(MATERIAL PROVIDED begins)

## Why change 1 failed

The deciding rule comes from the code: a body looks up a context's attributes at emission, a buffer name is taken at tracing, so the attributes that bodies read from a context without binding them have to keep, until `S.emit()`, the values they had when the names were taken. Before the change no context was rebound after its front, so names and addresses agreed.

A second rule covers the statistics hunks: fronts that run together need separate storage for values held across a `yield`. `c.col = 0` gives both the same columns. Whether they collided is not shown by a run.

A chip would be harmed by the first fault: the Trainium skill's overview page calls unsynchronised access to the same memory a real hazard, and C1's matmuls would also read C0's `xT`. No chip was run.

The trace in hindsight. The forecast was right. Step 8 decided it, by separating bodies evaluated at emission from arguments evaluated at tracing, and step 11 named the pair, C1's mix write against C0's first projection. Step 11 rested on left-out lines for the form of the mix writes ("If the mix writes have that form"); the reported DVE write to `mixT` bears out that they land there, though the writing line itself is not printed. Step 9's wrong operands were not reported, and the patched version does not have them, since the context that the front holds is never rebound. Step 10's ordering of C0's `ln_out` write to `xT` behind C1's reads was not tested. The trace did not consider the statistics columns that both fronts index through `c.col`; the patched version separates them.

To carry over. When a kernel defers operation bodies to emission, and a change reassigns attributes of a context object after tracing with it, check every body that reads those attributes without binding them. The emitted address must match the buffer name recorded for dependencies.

(MATERIAL PROVIDED ends)

- _EXERCISE PROMPT_: Above are the records. Copy the lines beginning at the one that has "A second rule" and ending with the one that has "The trace in", unchanged.

- _REPLY TO THE EXERCISE_:
A second rule covers the statistics hunks: fronts that run together need separate storage for values held across a `yield`. `c.col = 0` gives both the same columns. Whether they collided is not shown by a run.

A chip would be harmed by the first fault: the Trainium skill's overview page calls unsynchronised access to the same memory a real hazard, and C1's matmuls would also read C0's `xT`. No chip was run.

The trace in hindsight. The forecast was right. Step 8 decided it, by separating bodies evaluated at emission from arguments evaluated at tracing, and step 11 named the pair, C1's mix write against C0's first projection. Step 11 rested on left-out lines for the form of the mix writes ("If the mix writes have that form"); the reported DVE write to `mixT` bears out that they land there, though the writing line itself is not printed. Step 9's wrong operands were not reported, and the patched version does not have them, since the context that the front holds is never rebound. Step 10's ordering of C0's `ln_out` write to `xT` behind C1's reads was not tested. The trace did not consider the statistics columns that both fronts index through `c.col`; the patched version separates them.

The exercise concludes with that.